Count how many lines in the entries below hold the string "left", and respond with that number only.

**Saved entries:**
^^^^
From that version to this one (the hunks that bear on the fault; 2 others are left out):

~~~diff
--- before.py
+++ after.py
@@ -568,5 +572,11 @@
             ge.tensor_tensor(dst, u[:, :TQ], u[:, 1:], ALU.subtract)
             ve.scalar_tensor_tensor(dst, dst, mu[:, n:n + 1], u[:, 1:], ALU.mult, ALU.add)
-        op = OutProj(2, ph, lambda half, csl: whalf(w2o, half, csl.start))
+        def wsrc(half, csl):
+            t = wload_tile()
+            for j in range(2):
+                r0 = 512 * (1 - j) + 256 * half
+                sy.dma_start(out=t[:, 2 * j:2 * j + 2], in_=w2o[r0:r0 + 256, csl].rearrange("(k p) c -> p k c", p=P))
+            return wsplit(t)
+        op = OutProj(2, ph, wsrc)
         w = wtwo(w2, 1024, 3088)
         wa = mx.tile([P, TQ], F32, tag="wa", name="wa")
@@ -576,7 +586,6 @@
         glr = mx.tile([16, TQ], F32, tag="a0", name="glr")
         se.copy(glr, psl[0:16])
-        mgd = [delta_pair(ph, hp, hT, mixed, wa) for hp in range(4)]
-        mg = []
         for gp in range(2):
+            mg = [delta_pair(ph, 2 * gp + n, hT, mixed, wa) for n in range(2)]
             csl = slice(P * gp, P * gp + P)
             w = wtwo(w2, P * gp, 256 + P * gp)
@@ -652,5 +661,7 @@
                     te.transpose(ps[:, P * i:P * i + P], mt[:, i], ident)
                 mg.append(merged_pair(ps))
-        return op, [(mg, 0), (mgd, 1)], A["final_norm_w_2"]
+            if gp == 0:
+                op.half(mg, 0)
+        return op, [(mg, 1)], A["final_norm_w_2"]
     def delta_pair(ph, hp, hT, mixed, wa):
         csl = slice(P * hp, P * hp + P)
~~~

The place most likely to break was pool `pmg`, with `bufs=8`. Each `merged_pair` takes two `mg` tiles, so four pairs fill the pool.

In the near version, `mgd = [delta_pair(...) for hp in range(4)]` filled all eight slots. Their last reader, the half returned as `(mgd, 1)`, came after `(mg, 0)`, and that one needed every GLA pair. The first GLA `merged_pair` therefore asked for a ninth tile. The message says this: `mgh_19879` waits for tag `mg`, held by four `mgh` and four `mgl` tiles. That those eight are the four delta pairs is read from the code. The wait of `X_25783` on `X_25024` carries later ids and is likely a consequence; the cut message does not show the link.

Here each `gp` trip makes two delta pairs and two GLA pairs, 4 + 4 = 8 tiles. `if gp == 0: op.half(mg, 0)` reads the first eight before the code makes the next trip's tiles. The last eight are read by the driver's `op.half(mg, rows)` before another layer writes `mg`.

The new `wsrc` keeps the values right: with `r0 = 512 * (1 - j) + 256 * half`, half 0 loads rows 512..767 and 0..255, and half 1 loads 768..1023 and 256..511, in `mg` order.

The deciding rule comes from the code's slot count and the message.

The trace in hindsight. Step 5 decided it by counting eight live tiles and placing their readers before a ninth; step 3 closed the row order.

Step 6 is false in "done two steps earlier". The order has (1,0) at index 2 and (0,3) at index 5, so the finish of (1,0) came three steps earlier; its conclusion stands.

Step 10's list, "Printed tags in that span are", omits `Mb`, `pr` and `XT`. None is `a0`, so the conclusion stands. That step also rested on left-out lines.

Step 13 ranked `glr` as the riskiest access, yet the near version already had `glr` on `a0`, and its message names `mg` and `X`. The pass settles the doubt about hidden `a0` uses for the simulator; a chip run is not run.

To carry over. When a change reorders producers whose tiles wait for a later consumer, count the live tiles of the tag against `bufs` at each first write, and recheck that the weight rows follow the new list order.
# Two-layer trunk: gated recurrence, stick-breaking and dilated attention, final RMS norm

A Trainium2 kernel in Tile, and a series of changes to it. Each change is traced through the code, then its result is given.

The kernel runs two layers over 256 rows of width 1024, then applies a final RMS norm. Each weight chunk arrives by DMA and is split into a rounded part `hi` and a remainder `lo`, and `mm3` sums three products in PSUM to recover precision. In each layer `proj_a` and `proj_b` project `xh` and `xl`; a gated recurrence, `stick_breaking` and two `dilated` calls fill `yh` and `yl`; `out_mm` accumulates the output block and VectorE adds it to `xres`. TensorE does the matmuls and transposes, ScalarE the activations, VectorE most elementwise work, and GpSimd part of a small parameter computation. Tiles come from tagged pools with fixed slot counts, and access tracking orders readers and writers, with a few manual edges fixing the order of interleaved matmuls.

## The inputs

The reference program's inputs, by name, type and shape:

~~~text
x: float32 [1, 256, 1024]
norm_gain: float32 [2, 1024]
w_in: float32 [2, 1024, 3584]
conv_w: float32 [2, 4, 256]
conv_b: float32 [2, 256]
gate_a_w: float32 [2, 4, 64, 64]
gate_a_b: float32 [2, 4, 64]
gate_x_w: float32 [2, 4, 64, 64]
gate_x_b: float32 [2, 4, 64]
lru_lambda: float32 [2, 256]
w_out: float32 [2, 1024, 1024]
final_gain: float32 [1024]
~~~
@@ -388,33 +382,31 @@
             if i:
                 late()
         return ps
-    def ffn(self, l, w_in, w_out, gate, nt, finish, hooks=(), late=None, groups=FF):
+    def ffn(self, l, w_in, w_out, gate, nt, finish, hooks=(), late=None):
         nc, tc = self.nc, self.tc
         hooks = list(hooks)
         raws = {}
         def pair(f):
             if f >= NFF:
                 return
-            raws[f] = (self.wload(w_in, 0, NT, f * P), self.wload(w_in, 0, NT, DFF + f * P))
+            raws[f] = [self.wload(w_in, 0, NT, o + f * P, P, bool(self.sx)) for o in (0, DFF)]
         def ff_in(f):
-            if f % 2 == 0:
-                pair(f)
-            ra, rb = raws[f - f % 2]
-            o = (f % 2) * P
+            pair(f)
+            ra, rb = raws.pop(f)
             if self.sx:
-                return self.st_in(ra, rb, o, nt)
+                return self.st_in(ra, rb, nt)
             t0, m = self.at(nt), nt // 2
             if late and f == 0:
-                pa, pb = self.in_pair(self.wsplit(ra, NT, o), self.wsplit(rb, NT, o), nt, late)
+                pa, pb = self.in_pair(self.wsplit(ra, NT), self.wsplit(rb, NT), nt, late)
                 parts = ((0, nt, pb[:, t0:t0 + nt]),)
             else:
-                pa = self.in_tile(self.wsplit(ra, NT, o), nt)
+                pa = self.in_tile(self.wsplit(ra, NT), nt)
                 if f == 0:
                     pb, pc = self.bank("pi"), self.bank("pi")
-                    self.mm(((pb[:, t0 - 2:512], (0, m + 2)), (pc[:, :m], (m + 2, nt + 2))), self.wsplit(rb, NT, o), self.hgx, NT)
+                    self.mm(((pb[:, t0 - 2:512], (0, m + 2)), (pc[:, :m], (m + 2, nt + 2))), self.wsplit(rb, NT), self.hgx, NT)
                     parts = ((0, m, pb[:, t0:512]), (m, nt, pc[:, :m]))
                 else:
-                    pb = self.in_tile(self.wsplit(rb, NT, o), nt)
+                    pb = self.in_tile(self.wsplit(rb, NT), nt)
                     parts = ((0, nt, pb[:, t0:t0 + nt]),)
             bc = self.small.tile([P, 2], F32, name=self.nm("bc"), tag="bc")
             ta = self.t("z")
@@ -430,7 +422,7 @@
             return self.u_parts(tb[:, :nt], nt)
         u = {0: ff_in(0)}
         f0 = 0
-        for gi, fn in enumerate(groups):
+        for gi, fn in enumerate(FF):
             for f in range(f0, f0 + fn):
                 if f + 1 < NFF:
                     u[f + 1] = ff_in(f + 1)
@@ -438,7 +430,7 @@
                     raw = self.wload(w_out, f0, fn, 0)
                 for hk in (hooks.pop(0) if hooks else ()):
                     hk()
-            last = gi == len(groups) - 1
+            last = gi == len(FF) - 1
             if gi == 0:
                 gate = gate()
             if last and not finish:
^^^^
**Output below:** 2